Extracted data entries
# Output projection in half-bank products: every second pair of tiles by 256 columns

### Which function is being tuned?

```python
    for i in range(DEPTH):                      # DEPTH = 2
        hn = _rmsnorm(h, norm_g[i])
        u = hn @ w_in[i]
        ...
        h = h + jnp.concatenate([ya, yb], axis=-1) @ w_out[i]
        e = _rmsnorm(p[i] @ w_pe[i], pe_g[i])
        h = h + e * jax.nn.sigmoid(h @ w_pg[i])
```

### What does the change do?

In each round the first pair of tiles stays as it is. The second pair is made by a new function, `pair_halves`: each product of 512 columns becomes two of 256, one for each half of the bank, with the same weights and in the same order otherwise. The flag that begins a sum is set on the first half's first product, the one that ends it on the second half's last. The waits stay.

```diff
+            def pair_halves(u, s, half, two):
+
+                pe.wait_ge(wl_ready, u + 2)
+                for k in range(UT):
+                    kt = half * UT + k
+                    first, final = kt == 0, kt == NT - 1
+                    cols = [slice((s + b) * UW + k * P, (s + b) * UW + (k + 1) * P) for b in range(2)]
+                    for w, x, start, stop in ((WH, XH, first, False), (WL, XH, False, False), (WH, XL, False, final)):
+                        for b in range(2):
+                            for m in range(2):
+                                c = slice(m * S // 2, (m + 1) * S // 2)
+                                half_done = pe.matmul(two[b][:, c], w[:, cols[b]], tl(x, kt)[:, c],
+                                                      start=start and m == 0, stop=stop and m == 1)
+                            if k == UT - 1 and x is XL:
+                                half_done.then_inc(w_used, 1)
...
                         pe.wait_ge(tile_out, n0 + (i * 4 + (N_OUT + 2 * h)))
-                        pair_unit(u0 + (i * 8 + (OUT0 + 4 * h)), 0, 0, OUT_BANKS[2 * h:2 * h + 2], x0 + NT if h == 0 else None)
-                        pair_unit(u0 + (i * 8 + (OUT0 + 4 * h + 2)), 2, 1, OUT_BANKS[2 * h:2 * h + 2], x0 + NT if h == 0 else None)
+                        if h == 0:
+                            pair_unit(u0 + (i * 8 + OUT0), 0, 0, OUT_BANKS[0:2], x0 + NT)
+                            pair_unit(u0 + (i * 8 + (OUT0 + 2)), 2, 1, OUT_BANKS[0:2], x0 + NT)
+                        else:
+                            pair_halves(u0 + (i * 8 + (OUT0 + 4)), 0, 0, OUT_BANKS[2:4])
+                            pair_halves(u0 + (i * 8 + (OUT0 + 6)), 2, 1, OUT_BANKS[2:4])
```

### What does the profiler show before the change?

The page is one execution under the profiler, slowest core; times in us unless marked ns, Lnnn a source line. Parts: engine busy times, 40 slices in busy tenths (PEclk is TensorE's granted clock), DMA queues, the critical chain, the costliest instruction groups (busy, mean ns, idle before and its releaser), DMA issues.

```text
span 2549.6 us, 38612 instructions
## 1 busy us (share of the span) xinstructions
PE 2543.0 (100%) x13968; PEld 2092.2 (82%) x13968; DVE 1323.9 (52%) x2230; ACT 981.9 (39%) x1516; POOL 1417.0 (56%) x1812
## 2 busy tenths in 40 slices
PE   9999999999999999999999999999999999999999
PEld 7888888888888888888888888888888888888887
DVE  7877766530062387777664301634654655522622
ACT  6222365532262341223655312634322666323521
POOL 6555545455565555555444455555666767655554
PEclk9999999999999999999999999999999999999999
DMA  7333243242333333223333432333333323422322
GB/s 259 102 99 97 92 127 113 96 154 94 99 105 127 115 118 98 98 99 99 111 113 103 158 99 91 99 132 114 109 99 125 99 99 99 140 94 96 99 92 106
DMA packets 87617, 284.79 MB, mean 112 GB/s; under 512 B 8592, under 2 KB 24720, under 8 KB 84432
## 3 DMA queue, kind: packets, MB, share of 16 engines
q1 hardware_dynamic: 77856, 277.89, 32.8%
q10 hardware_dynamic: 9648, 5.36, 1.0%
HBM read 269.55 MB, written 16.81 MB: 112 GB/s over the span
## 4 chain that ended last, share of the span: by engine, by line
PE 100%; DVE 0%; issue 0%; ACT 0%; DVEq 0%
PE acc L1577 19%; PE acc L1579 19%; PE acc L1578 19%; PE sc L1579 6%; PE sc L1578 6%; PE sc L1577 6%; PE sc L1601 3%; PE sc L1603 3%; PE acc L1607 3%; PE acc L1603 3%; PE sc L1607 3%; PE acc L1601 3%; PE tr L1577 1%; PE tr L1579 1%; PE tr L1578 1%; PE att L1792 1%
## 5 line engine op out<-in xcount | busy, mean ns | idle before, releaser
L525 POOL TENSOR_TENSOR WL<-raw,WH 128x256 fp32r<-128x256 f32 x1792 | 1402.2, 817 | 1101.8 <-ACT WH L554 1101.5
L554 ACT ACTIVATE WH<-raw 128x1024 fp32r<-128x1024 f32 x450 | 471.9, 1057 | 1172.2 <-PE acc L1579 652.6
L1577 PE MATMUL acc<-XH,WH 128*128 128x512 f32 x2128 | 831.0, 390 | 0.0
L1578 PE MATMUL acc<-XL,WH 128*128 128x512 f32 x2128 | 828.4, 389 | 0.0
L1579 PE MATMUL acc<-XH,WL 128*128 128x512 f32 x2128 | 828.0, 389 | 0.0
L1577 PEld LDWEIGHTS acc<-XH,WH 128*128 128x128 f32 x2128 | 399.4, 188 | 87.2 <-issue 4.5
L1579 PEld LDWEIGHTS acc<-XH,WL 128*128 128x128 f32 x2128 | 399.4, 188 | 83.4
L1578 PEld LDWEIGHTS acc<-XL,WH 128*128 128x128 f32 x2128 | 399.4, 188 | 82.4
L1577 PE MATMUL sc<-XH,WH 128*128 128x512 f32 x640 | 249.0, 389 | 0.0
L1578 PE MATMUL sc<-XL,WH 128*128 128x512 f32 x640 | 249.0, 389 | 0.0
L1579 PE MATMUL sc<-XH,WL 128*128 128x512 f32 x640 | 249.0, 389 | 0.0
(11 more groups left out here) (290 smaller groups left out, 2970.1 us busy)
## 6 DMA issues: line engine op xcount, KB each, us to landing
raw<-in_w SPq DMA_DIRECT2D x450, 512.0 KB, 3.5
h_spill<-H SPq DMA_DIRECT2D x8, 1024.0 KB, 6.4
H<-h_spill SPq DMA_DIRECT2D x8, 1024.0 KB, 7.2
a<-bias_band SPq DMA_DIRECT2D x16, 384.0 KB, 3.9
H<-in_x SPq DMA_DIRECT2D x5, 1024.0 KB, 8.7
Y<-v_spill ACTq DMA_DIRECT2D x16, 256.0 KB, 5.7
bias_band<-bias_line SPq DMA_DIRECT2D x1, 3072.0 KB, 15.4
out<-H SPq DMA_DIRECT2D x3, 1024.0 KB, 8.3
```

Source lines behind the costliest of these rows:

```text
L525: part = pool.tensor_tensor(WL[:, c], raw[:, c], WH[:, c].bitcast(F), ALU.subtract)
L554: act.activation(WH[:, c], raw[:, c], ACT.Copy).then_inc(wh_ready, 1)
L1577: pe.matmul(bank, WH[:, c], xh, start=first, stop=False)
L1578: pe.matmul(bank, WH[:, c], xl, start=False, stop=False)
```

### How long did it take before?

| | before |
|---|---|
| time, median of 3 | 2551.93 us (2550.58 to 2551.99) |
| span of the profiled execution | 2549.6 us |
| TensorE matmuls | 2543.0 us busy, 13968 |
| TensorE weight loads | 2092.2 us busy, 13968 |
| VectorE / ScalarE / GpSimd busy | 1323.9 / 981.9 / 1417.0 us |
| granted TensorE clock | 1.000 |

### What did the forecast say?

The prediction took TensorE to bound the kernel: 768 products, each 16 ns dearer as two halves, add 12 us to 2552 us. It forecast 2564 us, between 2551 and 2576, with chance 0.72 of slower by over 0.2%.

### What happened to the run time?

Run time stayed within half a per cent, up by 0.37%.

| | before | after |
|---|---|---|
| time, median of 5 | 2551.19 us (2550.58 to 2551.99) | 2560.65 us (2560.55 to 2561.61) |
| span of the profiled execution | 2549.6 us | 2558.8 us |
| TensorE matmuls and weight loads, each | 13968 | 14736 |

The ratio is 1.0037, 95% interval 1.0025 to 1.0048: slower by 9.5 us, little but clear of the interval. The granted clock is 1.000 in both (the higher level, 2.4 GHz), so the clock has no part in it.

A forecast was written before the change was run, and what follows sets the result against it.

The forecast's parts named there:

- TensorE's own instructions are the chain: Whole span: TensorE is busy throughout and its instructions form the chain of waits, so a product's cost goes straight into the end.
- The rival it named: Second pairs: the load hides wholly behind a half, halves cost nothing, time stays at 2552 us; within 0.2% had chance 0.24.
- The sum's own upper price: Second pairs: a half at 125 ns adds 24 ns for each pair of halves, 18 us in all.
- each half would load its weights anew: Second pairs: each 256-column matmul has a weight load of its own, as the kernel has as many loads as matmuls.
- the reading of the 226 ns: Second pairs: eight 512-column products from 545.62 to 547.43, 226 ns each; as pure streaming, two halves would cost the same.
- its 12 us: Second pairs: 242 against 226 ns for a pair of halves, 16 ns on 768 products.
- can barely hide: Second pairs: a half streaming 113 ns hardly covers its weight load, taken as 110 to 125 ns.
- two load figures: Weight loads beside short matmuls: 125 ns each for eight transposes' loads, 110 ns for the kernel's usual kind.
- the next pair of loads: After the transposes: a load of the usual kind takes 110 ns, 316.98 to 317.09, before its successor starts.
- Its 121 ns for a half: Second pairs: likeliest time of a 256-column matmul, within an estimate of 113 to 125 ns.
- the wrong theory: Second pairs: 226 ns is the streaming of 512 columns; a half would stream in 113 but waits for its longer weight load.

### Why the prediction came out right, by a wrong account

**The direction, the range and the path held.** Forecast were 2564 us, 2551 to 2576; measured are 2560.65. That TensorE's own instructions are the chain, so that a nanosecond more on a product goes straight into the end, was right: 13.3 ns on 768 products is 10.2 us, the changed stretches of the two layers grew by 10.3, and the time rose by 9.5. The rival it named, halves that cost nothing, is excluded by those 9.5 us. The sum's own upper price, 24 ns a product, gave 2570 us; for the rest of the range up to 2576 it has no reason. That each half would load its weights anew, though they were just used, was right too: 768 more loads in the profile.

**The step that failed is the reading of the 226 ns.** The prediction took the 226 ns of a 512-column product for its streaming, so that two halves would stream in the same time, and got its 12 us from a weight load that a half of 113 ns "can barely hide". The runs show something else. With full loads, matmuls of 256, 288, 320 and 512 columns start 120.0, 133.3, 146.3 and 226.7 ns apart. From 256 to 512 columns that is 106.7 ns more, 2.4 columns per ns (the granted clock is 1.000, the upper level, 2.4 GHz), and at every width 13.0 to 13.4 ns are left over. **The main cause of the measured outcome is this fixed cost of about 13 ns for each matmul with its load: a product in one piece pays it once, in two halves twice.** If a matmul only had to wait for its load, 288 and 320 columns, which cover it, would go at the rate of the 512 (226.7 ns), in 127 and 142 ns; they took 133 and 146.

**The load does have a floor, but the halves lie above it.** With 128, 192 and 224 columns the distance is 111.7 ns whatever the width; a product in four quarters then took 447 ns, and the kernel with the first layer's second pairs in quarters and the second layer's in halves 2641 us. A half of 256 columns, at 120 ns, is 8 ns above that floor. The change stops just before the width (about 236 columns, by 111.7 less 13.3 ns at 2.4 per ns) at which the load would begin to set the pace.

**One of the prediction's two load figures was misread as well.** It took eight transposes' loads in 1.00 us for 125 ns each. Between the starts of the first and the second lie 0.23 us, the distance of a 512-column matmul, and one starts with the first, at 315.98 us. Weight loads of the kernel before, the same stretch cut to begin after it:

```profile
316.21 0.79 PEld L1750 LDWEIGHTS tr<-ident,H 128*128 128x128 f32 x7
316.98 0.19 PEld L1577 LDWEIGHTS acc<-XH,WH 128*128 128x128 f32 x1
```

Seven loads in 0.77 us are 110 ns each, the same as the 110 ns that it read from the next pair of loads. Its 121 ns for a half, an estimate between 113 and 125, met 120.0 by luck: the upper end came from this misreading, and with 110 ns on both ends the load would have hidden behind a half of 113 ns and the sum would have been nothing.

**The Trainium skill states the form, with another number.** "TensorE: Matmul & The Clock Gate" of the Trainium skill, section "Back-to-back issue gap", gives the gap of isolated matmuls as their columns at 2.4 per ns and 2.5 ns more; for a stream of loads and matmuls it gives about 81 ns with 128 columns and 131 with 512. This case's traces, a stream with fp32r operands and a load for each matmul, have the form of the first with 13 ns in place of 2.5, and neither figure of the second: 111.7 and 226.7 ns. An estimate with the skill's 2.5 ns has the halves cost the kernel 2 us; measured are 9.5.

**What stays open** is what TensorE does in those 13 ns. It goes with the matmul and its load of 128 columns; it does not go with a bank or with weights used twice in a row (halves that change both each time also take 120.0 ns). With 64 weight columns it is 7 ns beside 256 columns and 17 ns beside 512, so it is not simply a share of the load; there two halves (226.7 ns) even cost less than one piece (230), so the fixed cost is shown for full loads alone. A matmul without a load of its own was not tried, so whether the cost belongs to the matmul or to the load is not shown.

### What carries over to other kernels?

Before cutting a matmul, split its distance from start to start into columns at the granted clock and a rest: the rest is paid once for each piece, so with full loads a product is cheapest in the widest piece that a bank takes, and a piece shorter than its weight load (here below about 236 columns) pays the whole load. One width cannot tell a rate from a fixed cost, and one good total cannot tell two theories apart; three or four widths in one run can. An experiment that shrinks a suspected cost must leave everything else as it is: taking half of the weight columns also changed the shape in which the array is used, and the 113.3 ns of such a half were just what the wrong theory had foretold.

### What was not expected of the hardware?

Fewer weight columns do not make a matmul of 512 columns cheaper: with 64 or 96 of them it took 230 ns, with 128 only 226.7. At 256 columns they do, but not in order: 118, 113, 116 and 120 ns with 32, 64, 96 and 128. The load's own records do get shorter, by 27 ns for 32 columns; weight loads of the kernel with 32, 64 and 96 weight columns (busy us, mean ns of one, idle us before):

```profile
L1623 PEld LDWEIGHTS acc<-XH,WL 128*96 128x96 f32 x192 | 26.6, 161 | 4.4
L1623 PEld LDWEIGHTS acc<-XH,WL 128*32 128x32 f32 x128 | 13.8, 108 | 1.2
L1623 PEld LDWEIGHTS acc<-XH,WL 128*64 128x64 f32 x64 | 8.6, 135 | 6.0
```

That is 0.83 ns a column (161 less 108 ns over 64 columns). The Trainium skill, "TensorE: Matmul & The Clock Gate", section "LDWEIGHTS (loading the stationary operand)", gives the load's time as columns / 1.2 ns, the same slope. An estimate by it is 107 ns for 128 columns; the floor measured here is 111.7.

PROBLEM REQUIREMENTS: Look through the records above for the string "next", then copy every line that has it.

SOLUTION TO THIS TASK:
- the next pair of loads: After the transposes: a load of the usual kind takes 110 ns, 316.98 to 317.09, before its successor starts.
Seven loads in 0.77 us are 110 ns each, the same as the 110 ns that it read from the next pair of loads. Its 121 ns for a half, an estimate between 113 and 125, met 120.0 by luck: the upper end came from this misreading, and with 110 ns on both ends the load would have hidden behind a half of 113 ns and the sum would have been nothing.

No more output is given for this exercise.